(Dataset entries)
+---+

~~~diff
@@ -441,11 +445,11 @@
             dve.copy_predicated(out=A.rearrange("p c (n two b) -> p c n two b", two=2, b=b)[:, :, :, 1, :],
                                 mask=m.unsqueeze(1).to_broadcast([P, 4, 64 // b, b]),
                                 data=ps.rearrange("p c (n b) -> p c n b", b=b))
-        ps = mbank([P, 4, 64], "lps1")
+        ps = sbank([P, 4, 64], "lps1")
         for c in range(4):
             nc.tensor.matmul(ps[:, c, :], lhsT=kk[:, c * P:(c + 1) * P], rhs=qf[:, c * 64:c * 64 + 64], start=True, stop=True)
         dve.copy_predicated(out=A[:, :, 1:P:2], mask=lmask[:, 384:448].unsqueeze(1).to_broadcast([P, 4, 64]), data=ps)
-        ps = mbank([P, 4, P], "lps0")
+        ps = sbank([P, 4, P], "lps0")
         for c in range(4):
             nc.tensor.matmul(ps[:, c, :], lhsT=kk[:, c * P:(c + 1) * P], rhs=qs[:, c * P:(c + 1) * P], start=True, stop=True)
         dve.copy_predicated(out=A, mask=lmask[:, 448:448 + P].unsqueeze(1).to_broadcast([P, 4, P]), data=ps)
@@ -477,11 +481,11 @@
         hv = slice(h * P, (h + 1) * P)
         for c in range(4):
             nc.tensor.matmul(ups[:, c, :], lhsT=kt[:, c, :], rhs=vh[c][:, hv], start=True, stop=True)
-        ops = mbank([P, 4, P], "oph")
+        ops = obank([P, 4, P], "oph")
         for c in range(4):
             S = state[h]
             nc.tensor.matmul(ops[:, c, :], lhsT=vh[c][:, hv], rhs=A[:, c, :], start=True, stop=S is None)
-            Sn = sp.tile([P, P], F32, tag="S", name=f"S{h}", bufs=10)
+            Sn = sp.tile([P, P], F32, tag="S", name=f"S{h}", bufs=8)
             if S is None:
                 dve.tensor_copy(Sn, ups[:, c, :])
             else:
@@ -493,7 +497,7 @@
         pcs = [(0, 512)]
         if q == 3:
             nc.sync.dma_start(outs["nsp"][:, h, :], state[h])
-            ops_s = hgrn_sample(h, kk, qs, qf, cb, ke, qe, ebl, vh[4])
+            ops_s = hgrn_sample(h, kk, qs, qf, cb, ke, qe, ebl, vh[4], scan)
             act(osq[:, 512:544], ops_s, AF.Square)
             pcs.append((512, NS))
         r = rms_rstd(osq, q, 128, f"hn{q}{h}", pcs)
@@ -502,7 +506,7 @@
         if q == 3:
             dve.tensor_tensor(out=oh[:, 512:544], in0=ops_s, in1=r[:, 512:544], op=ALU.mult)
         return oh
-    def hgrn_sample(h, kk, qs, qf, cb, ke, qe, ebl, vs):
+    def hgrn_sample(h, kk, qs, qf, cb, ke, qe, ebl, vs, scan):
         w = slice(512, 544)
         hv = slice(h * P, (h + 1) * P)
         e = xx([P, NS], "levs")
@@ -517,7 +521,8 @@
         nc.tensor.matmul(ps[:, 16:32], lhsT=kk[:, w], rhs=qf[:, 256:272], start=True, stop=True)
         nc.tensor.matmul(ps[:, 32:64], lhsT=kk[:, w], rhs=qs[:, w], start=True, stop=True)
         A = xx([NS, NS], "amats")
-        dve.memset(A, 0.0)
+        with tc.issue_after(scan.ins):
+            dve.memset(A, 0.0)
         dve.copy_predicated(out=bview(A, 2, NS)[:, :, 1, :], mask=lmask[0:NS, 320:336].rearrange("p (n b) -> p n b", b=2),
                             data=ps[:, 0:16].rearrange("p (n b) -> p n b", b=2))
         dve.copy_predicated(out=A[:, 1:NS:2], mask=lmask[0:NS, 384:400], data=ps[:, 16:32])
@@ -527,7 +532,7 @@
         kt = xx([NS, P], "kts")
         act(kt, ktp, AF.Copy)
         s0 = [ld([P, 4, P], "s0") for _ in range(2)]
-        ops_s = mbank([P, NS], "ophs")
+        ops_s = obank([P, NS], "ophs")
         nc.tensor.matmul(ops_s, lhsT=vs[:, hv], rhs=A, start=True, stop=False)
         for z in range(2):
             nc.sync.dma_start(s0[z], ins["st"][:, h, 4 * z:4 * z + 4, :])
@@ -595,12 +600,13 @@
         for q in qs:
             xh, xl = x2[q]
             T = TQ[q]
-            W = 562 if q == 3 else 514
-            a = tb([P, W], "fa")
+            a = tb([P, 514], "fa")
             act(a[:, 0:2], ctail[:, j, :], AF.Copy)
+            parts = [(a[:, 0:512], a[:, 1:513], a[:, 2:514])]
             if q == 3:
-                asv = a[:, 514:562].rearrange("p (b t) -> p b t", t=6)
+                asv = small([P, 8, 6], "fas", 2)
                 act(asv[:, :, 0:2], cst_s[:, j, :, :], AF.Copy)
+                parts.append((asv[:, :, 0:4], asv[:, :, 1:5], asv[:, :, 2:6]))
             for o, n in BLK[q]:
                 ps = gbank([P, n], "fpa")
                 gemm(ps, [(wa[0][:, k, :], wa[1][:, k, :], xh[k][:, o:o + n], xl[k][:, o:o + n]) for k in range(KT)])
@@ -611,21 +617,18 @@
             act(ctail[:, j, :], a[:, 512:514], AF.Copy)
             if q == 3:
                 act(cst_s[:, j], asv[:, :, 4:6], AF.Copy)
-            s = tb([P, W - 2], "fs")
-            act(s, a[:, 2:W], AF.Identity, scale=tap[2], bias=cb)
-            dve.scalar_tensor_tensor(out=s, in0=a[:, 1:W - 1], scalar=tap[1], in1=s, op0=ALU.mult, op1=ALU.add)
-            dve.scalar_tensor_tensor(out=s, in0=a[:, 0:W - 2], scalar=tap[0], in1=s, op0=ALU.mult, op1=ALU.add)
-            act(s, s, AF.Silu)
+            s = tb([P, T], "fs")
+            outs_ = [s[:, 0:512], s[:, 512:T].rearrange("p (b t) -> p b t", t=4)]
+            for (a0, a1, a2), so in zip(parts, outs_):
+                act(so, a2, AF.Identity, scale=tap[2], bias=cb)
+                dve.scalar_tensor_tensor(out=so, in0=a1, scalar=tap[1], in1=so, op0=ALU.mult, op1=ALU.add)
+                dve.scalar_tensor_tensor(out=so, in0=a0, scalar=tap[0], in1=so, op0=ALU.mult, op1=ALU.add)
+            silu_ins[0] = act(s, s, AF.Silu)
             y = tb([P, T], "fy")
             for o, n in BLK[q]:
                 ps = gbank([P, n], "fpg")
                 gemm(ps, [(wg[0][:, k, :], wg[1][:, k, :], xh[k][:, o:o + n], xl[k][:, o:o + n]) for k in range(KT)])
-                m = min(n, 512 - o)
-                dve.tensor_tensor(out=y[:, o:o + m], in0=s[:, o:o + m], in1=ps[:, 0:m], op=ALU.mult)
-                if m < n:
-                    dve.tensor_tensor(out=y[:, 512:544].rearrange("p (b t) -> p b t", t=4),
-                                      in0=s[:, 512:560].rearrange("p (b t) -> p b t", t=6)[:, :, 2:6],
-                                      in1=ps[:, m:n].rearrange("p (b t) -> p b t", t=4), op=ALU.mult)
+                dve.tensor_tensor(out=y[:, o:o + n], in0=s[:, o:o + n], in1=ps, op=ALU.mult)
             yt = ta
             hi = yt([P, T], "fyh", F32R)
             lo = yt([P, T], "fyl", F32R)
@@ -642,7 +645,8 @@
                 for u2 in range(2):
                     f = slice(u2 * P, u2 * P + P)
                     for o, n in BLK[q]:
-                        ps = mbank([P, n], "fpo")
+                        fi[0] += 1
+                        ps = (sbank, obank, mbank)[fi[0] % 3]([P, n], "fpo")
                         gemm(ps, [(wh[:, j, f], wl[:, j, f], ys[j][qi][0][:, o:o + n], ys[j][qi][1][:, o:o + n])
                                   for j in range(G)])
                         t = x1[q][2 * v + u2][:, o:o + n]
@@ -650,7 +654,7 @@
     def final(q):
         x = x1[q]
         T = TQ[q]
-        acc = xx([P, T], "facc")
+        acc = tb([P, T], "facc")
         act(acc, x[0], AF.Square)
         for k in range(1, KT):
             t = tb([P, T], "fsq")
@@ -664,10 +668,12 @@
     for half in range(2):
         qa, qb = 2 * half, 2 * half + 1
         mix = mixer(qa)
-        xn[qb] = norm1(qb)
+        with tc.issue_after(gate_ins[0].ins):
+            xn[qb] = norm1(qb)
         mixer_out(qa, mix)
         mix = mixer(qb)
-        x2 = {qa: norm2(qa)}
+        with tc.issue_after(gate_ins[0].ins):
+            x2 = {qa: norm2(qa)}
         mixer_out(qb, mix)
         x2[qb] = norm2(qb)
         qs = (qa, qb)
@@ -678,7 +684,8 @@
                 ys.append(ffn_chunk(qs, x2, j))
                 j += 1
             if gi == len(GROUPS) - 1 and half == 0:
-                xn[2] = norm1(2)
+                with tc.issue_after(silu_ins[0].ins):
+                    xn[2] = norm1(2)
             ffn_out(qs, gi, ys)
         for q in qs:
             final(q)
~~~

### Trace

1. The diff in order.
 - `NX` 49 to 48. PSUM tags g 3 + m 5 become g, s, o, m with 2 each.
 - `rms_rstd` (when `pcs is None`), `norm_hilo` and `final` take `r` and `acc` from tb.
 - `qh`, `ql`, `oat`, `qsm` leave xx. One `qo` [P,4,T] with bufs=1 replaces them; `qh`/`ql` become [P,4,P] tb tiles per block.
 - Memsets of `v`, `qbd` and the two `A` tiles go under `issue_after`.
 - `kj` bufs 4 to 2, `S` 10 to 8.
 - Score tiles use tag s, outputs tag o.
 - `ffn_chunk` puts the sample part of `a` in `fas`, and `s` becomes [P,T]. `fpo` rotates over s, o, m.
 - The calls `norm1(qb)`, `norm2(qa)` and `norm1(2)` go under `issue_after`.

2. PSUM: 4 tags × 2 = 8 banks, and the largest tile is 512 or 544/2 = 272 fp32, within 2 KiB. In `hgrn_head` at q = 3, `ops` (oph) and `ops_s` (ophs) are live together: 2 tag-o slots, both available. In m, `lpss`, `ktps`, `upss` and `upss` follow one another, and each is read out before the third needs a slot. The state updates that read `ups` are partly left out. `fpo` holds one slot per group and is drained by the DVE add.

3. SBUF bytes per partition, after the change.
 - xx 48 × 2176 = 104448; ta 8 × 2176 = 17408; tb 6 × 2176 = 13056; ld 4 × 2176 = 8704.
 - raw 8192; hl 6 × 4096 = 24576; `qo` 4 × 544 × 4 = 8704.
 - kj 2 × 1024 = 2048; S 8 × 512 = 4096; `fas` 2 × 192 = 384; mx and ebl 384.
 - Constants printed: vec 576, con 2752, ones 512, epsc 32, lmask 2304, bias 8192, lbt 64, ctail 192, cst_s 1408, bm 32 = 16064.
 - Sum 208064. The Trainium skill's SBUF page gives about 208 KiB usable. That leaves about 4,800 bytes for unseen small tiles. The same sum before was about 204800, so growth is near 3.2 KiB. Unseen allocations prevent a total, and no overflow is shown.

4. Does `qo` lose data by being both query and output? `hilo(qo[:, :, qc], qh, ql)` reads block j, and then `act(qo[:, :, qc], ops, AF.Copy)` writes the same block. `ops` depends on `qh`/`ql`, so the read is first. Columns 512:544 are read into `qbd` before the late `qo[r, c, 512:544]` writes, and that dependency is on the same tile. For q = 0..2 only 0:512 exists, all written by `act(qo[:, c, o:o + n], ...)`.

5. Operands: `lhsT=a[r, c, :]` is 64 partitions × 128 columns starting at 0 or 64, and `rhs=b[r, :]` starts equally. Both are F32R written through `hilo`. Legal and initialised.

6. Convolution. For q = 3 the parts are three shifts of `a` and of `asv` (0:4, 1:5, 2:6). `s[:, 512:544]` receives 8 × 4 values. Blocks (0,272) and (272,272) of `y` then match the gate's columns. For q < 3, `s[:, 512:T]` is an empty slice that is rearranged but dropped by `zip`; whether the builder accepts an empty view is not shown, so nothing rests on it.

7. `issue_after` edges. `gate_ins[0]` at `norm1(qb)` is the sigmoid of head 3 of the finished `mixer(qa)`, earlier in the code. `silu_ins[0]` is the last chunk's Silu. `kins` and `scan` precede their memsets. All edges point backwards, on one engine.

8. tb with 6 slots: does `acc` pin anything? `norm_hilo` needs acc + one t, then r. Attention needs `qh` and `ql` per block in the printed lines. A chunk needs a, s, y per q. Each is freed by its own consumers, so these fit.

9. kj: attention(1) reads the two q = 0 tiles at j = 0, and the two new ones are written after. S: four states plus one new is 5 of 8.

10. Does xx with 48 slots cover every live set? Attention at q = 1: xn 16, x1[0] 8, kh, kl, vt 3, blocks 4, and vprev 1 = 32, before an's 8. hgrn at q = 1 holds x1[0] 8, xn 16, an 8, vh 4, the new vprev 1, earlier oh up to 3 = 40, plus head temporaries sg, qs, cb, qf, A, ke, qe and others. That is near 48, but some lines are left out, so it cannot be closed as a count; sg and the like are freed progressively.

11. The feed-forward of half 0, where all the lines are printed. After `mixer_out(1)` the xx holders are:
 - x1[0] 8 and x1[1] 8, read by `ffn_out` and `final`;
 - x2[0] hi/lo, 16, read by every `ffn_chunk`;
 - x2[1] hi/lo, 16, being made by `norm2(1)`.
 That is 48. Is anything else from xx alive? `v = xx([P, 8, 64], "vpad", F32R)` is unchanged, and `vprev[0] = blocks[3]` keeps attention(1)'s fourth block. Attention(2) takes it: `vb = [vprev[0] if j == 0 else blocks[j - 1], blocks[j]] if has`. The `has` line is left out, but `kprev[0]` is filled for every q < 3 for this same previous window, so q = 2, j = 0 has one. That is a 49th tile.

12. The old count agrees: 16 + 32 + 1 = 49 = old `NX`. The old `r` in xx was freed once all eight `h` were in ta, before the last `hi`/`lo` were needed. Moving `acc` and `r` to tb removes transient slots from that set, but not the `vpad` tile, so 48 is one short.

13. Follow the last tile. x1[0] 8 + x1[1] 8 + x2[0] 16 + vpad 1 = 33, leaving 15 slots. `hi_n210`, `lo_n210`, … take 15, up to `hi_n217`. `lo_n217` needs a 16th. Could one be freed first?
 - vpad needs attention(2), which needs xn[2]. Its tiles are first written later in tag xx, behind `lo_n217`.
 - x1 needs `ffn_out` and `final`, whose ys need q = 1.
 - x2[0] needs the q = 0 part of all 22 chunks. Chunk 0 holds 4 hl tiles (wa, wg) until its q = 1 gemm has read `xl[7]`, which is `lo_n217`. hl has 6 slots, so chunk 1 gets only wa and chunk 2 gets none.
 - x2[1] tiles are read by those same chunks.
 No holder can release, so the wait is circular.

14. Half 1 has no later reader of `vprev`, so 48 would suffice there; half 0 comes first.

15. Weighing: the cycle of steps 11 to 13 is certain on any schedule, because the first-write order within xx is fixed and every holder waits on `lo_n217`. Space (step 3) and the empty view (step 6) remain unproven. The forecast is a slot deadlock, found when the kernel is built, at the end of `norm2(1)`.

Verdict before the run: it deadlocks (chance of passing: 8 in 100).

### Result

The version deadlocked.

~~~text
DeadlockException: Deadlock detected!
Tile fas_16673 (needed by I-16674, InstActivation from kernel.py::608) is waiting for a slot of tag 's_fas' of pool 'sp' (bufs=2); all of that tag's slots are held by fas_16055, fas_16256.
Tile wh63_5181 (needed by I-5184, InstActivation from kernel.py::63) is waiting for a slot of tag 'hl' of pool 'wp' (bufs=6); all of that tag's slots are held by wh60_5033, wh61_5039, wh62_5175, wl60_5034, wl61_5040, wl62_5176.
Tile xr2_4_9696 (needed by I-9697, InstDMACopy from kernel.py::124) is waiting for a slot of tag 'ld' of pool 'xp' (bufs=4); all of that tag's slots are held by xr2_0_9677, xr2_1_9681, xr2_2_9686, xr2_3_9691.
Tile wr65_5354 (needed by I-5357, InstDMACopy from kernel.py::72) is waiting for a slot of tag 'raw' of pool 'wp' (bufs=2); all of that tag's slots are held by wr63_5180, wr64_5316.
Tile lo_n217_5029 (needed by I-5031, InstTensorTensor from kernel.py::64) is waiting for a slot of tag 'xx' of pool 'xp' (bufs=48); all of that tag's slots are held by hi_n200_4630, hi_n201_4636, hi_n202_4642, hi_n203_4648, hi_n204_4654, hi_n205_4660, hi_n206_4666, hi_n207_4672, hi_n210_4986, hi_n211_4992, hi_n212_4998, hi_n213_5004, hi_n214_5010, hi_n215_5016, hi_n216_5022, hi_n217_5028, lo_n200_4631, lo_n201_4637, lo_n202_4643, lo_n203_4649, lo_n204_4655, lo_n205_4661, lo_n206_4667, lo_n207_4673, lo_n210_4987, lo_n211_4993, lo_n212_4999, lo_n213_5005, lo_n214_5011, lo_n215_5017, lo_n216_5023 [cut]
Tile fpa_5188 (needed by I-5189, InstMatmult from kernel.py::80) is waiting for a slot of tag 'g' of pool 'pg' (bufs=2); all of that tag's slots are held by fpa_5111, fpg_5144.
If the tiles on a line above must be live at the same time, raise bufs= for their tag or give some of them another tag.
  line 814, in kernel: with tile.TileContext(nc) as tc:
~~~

+---+

WHAT YOU WILL DO -> Each line of the records above that holds the word "first" should be counted, and only the final number stated.

ANSWER SECTION -> 5